Source records
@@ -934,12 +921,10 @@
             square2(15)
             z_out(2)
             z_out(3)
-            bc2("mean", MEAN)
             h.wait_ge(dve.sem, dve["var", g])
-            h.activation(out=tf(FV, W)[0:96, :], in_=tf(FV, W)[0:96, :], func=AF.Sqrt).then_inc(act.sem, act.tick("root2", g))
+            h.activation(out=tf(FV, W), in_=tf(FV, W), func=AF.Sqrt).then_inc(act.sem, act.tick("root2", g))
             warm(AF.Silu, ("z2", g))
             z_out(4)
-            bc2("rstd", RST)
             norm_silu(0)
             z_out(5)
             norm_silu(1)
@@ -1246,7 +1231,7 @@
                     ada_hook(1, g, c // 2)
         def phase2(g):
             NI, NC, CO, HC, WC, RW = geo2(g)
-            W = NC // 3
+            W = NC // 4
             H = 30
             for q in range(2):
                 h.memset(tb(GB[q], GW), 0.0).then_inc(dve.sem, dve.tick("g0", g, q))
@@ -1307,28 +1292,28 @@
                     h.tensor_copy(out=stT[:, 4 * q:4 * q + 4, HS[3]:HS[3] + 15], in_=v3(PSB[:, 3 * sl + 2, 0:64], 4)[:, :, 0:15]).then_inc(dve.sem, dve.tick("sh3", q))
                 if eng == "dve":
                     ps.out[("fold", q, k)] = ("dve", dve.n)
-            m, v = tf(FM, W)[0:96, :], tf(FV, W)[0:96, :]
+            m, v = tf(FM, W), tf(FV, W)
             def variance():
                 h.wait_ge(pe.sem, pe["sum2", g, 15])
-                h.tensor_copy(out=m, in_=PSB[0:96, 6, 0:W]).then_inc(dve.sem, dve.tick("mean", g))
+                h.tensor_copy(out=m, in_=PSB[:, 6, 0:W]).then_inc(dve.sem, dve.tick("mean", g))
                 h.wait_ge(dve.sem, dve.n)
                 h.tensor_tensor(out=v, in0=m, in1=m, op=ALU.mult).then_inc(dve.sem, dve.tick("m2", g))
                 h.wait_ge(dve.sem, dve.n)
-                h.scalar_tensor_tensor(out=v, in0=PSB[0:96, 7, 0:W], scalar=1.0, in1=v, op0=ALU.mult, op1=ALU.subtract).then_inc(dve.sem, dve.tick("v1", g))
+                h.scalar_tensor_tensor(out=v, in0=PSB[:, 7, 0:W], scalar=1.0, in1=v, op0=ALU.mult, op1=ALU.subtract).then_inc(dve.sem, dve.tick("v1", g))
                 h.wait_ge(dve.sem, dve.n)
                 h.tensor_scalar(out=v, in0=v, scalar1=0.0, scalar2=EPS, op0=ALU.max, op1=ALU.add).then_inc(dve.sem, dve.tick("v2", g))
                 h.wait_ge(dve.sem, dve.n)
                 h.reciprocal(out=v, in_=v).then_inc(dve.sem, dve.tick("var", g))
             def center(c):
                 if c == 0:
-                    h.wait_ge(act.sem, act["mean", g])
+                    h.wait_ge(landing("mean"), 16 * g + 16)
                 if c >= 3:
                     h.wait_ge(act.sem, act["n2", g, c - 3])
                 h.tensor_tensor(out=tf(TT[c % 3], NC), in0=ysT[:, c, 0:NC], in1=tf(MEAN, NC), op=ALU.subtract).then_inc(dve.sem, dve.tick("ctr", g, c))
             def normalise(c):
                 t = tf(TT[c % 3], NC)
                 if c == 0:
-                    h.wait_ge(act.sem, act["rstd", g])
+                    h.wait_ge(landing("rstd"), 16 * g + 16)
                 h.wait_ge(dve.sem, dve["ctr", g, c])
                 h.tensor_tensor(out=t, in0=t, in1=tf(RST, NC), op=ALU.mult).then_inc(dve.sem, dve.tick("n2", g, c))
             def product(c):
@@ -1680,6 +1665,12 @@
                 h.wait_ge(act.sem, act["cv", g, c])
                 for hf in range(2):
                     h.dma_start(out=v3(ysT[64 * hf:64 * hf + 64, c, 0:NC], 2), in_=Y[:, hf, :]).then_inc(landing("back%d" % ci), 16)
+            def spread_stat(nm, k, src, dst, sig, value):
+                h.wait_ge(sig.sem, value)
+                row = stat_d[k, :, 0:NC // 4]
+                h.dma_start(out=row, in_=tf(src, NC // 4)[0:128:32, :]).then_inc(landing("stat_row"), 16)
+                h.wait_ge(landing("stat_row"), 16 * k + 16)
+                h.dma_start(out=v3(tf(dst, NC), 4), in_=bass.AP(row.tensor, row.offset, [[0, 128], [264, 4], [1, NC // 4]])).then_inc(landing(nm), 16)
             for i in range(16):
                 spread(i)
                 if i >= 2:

→ **Required action**
Some lines in the data above hold the string "landing". Find and copy each of them.

→ **Response to the exercise**
+                    h.wait_ge(landing("mean"), 16 * g + 16)
+                    h.wait_ge(landing("rstd"), 16 * g + 16)
                     h.dma_start(out=v3(ysT[64 * hf:64 * hf + 64, c, 0:NC], 2), in_=Y[:, hf, :]).then_inc(landing("back%d" % ci), 16)
+                h.dma_start(out=row, in_=tf(src, NC // 4)[0:128:32, :]).then_inc(landing("stat_row"), 16)
+                h.wait_ge(landing("stat_row"), 16 * k + 16)
+                h.dma_start(out=v3(tf(dst, NC), 4), in_=bass.AP(row.tensor, row.offset, [[0, 128], [264, 4], [1, NC // 4]])).then_inc(landing(nm), 16)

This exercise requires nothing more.